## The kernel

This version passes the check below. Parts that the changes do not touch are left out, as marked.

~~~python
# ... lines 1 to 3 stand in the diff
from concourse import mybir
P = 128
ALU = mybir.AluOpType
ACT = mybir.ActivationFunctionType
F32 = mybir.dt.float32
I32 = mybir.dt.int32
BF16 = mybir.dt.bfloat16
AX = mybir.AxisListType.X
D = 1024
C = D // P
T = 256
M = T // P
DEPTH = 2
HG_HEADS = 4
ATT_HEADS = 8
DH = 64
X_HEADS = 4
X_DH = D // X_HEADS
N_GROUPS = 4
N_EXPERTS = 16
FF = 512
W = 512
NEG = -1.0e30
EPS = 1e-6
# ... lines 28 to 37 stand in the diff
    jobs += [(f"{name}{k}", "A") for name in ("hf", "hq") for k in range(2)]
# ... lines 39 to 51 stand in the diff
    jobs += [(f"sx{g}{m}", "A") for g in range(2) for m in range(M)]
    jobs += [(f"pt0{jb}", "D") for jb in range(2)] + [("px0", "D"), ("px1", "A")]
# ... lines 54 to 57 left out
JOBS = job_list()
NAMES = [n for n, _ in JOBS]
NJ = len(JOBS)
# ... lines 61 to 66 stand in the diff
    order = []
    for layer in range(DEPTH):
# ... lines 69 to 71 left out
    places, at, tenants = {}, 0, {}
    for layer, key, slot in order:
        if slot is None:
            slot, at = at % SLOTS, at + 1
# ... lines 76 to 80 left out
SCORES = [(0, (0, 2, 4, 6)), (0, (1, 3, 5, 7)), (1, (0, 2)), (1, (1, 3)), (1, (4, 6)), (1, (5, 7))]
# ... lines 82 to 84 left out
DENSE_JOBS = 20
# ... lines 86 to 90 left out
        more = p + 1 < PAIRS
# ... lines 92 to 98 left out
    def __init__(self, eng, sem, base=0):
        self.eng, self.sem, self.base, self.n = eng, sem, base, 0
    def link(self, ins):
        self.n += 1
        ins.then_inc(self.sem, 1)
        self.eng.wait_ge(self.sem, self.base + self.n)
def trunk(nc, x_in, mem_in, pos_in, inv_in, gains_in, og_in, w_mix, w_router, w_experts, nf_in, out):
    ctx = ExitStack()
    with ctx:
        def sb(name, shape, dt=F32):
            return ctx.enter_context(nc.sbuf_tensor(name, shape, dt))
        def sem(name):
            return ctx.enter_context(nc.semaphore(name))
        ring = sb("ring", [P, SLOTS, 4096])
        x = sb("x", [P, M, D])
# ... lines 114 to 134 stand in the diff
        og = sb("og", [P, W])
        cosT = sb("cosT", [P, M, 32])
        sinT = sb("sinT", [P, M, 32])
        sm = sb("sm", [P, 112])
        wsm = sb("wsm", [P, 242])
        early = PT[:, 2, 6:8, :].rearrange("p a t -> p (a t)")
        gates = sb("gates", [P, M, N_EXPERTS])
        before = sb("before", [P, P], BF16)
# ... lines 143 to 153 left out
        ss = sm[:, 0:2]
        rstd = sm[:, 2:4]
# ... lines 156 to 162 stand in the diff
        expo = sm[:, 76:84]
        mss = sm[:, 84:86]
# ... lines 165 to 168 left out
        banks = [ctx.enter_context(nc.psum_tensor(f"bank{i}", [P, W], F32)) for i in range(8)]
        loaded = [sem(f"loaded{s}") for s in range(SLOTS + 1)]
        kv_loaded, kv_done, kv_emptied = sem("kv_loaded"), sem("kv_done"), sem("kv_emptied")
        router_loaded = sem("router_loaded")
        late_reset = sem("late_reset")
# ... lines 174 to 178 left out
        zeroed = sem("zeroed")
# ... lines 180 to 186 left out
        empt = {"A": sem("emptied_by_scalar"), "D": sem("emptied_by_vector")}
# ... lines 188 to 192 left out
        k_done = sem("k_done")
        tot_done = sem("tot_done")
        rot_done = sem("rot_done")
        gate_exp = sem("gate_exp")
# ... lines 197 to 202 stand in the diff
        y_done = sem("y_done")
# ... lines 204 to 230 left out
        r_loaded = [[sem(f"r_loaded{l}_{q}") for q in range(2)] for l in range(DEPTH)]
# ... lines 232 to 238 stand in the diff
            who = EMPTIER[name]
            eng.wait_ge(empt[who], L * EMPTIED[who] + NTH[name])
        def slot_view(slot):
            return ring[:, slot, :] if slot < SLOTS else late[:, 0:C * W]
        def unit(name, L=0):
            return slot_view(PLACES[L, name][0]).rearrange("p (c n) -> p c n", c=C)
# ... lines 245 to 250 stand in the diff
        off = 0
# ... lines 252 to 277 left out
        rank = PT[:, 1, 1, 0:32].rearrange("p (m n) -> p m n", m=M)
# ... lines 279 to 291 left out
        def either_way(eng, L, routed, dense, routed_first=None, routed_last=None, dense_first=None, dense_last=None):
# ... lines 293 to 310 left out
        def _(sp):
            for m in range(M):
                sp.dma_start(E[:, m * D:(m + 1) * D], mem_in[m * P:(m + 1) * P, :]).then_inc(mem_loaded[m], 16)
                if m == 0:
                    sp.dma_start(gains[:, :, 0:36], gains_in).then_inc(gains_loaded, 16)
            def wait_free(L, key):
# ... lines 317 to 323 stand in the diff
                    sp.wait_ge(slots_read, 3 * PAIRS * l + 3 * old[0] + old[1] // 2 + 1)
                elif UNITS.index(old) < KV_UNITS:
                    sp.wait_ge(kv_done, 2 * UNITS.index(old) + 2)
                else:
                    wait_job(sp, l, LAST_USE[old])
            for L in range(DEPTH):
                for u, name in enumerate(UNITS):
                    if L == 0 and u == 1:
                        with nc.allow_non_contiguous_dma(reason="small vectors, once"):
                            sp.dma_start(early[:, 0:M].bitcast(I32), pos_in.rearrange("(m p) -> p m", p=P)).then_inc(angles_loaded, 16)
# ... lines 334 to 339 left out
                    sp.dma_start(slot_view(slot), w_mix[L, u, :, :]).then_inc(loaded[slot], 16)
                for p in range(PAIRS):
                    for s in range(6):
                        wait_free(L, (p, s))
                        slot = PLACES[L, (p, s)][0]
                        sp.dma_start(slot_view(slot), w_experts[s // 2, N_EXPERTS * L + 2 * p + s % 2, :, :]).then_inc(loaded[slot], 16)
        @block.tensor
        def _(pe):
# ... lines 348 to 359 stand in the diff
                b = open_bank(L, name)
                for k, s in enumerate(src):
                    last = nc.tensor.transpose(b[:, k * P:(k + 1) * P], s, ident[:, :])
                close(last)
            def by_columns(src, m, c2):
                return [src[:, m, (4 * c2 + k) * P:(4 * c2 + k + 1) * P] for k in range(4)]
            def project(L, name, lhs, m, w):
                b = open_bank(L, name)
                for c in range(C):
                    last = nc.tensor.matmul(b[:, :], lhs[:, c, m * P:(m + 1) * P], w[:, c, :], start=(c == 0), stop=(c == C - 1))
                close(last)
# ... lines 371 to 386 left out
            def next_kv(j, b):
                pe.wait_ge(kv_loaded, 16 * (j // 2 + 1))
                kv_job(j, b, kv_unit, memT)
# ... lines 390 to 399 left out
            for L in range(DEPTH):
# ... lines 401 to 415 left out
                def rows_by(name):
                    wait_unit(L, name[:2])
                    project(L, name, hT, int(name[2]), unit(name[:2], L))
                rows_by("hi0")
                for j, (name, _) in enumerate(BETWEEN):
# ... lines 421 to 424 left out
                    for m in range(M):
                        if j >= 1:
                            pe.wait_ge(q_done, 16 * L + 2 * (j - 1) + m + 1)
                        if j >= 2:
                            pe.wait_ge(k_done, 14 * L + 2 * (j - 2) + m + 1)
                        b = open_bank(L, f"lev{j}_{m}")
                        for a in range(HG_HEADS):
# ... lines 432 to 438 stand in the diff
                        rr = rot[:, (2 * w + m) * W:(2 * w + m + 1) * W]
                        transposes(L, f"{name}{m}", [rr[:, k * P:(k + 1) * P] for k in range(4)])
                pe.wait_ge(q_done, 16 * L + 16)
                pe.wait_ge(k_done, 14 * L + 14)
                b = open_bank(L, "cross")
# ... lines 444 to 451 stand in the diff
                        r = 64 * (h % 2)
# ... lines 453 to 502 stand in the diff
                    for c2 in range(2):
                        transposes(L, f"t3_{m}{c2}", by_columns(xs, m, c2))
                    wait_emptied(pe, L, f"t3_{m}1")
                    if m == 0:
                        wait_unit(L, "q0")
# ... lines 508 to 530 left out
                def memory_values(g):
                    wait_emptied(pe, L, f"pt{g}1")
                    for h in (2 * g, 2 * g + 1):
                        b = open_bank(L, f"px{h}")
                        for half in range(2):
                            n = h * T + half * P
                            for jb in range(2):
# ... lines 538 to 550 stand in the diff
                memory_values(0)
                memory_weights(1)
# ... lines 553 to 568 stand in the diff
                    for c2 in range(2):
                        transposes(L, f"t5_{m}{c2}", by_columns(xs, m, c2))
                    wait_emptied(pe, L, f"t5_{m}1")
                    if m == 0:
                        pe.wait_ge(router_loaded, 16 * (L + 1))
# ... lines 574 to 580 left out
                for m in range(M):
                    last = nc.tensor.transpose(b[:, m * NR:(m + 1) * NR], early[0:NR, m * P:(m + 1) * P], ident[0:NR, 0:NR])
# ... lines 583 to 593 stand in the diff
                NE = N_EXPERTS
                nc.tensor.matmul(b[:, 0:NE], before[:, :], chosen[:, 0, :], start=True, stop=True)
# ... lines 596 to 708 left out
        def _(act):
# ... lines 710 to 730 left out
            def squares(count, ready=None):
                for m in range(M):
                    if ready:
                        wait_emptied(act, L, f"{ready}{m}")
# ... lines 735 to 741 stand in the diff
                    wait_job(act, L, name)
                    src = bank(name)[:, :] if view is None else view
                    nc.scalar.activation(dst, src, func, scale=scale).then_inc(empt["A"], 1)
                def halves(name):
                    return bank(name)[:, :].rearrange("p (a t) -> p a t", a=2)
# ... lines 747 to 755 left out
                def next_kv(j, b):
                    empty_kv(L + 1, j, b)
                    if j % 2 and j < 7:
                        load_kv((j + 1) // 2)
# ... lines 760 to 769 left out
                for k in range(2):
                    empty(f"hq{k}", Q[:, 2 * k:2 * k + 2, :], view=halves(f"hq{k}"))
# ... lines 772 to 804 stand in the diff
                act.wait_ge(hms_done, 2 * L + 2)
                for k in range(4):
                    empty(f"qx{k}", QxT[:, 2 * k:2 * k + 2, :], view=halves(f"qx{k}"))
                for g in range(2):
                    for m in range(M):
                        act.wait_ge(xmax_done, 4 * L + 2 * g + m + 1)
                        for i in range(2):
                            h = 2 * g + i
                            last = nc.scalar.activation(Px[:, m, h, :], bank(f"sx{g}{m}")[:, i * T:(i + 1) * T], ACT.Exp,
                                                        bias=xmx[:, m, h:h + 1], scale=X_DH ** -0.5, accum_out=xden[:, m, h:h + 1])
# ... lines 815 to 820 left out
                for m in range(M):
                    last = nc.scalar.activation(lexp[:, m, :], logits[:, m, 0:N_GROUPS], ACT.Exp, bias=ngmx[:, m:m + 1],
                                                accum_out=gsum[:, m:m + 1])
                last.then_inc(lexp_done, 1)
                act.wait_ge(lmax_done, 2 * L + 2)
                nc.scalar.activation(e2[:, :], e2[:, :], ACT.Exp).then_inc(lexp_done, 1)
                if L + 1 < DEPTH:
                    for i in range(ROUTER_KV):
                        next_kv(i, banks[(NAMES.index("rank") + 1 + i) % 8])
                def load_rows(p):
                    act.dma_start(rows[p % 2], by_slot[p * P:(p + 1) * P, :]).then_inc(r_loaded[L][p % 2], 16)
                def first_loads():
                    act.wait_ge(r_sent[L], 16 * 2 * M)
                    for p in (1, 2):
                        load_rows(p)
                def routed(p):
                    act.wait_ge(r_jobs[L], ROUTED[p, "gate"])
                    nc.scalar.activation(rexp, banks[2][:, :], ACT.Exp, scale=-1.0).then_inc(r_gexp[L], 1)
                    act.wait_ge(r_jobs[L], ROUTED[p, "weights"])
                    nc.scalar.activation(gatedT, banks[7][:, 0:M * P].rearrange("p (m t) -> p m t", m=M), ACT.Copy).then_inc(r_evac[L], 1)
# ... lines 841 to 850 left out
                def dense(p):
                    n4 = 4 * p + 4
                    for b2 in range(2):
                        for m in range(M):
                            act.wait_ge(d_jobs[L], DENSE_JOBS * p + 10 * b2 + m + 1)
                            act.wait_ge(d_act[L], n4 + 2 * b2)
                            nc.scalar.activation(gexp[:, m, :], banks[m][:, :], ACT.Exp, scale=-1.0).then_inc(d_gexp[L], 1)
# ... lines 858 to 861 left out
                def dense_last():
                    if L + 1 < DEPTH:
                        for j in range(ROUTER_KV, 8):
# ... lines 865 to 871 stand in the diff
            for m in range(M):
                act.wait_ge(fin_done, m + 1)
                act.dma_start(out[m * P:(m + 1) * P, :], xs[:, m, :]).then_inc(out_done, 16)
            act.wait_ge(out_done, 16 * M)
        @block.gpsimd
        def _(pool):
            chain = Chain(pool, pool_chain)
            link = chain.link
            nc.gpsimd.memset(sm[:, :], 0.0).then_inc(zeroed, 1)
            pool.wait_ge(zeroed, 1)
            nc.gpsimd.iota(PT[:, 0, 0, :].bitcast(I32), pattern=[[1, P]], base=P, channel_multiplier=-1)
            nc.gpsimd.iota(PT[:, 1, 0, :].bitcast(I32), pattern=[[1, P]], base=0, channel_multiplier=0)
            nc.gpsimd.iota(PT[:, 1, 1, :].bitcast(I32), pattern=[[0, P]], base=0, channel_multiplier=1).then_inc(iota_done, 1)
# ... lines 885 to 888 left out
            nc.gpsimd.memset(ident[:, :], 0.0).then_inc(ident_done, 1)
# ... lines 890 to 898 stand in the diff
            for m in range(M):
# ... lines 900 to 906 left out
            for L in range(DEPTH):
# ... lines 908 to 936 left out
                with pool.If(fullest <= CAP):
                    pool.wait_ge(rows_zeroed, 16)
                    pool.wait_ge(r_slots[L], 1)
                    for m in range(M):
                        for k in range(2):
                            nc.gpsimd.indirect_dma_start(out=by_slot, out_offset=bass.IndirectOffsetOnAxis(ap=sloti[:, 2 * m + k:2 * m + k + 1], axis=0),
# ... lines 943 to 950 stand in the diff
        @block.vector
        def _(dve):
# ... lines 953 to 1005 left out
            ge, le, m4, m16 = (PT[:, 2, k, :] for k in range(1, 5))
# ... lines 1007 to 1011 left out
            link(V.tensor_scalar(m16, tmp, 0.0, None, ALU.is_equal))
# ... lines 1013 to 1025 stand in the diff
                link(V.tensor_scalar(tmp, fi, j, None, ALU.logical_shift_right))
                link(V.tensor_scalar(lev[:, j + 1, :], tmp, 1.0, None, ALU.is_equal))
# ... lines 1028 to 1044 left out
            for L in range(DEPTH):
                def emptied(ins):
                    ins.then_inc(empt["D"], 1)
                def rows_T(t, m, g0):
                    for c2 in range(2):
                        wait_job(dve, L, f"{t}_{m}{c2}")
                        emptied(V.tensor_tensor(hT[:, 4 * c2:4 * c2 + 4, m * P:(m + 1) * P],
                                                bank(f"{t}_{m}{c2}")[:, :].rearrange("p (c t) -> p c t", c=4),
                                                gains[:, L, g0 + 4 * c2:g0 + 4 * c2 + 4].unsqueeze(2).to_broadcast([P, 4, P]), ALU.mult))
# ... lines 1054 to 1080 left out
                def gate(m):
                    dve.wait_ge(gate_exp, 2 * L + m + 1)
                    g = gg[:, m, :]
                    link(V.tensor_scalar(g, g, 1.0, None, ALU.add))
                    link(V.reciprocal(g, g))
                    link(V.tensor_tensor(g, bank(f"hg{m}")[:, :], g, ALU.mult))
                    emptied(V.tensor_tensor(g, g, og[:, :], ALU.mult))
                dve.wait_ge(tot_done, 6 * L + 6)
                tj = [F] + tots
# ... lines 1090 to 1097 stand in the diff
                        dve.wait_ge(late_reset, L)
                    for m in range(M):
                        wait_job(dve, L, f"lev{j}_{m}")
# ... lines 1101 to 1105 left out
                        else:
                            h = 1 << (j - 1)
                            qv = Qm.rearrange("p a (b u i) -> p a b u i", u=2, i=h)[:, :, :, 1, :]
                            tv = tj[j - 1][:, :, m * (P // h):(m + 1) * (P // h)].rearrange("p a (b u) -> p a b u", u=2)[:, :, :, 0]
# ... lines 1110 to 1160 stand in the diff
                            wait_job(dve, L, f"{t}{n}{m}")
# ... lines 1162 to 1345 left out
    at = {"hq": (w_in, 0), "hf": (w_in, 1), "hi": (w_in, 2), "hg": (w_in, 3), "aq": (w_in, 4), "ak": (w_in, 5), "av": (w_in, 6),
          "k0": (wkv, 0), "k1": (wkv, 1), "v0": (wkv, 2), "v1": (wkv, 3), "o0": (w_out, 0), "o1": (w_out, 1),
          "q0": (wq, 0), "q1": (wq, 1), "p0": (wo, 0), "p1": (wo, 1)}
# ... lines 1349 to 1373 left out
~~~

══════════

**Task prompt:** The expected output is the exact run of lines from the start of the entries through the line with "# ... lines 76 to 80 left out", inclusive.

**Solution to the problem:**
## The kernel

This version passes the check below. Parts that the changes do not touch are left out, as marked.

~~~python
# ... lines 1 to 3 stand in the diff
from concourse import mybir
P = 128
ALU = mybir.AluOpType
ACT = mybir.ActivationFunctionType
F32 = mybir.dt.float32
I32 = mybir.dt.int32
BF16 = mybir.dt.bfloat16
AX = mybir.AxisListType.X
D = 1024
C = D // P
T = 256
M = T // P
DEPTH = 2
HG_HEADS = 4
ATT_HEADS = 8
DH = 64
X_HEADS = 4
X_DH = D // X_HEADS
N_GROUPS = 4
N_EXPERTS = 16
FF = 512
W = 512
NEG = -1.0e30
EPS = 1e-6
# ... lines 28 to 37 stand in the diff
    jobs += [(f"{name}{k}", "A") for name in ("hf", "hq") for k in range(2)]
# ... lines 39 to 51 stand in the diff
    jobs += [(f"sx{g}{m}", "A") for g in range(2) for m in range(M)]
    jobs += [(f"pt0{jb}", "D") for jb in range(2)] + [("px0", "D"), ("px1", "A")]
# ... lines 54 to 57 left out
JOBS = job_list()
NAMES = [n for n, _ in JOBS]
NJ = len(JOBS)
# ... lines 61 to 66 stand in the diff
    order = []
    for layer in range(DEPTH):
# ... lines 69 to 71 left out
    places, at, tenants = {}, 0, {}
    for layer, key, slot in order:
        if slot is None:
            slot, at = at % SLOTS, at + 1
# ... lines 76 to 80 left out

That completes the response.